__Source data__:
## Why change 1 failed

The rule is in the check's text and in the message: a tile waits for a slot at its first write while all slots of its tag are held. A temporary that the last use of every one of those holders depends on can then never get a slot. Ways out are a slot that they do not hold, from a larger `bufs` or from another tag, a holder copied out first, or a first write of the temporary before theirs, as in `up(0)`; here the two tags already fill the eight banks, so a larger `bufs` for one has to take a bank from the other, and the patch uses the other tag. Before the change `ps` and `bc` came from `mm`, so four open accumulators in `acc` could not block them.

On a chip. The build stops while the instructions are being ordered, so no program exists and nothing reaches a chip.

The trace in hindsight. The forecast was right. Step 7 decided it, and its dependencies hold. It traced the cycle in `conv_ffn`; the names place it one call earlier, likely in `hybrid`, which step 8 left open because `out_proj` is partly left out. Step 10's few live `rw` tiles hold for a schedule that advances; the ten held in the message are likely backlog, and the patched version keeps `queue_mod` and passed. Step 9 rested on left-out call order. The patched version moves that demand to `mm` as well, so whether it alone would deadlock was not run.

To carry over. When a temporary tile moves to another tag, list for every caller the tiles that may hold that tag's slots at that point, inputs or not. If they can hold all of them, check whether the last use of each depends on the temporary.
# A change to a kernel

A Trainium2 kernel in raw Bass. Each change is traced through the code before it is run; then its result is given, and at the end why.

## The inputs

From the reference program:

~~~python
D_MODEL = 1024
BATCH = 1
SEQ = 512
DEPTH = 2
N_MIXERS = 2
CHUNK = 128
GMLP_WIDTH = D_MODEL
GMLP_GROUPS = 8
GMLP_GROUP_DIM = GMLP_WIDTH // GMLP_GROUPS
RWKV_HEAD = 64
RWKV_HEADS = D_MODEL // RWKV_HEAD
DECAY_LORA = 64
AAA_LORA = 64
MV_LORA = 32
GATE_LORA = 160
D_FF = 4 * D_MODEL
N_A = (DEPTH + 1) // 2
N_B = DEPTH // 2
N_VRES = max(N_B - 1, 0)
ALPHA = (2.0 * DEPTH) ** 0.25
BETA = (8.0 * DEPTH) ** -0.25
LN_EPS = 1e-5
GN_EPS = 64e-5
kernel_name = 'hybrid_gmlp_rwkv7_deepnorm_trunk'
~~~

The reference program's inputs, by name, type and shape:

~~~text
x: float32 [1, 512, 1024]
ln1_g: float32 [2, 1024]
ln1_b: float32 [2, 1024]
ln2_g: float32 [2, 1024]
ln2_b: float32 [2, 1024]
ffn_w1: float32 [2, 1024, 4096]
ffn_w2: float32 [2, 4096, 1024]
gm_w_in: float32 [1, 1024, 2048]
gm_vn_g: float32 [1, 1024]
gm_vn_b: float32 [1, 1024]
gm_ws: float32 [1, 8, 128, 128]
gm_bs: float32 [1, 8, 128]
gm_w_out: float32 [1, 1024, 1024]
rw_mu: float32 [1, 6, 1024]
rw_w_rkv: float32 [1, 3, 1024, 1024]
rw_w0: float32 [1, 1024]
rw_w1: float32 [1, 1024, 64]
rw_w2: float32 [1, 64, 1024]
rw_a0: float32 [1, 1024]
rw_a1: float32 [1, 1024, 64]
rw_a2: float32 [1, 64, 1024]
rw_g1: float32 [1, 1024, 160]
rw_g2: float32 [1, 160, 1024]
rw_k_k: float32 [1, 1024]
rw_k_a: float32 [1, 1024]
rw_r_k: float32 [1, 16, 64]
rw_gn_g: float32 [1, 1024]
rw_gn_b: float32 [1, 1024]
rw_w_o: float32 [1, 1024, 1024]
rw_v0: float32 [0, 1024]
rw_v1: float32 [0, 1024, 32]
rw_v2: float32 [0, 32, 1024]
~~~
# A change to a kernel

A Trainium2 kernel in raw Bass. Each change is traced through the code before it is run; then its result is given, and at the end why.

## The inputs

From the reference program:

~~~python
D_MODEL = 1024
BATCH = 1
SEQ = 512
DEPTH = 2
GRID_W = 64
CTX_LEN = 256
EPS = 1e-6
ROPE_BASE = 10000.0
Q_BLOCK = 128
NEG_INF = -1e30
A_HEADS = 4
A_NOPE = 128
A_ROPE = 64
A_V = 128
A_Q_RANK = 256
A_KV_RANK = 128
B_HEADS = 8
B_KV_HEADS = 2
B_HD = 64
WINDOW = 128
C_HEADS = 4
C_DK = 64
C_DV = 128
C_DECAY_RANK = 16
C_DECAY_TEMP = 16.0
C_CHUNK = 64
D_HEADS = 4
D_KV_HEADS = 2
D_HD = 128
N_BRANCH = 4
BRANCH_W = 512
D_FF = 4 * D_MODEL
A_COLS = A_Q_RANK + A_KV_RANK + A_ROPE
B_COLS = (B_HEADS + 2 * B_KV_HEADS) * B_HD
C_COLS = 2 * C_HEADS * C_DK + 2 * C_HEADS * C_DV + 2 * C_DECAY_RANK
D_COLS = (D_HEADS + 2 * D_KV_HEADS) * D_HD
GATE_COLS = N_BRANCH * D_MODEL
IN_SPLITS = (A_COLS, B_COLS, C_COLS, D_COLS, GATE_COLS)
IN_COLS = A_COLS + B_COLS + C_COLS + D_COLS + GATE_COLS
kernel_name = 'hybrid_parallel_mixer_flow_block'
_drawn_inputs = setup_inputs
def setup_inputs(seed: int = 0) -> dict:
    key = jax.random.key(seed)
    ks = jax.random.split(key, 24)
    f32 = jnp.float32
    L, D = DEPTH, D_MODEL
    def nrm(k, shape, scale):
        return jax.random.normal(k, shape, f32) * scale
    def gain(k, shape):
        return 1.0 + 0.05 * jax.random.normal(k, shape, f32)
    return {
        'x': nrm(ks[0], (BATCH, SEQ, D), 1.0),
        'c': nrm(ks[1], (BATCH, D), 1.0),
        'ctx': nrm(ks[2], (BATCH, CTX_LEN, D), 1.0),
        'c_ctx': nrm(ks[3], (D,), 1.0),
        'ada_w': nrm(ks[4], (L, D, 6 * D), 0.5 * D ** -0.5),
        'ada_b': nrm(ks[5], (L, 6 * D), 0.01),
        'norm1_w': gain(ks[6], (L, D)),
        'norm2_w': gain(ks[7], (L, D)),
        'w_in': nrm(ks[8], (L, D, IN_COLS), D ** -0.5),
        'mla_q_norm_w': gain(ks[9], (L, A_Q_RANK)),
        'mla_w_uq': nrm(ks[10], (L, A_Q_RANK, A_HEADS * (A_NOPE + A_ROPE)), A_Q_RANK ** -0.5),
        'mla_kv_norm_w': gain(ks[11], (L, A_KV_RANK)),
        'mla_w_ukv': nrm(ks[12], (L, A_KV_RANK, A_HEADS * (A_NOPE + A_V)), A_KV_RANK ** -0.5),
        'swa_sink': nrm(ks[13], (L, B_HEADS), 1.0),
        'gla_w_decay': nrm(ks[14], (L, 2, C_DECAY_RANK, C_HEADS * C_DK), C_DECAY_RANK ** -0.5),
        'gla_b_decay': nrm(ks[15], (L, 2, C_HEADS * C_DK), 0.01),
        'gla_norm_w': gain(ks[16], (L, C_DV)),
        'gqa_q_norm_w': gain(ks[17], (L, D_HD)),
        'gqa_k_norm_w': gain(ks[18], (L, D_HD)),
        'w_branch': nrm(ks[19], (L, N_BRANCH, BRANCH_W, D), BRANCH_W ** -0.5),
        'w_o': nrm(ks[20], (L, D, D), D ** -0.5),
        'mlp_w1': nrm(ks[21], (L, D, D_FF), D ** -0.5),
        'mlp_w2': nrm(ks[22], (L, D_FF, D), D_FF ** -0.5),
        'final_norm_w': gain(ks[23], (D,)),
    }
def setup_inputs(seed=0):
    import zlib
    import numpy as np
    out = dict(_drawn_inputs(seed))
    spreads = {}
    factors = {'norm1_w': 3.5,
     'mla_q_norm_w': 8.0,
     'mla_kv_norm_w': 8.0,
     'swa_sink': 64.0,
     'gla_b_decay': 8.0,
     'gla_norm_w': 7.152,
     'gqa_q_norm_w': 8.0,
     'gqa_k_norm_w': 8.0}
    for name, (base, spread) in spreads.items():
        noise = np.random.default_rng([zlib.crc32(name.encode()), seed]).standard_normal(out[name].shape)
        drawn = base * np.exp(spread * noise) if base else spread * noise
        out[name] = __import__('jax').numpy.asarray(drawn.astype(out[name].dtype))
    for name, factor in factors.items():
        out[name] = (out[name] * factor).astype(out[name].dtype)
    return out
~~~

__Exercise directions__:
Each line above that contains the string "return" should be copied.

__Answer for this exercise__:
        return jax.random.normal(k, shape, f32) * scale
        return 1.0 + 0.05 * jax.random.normal(k, shape, f32)
    return {
    return out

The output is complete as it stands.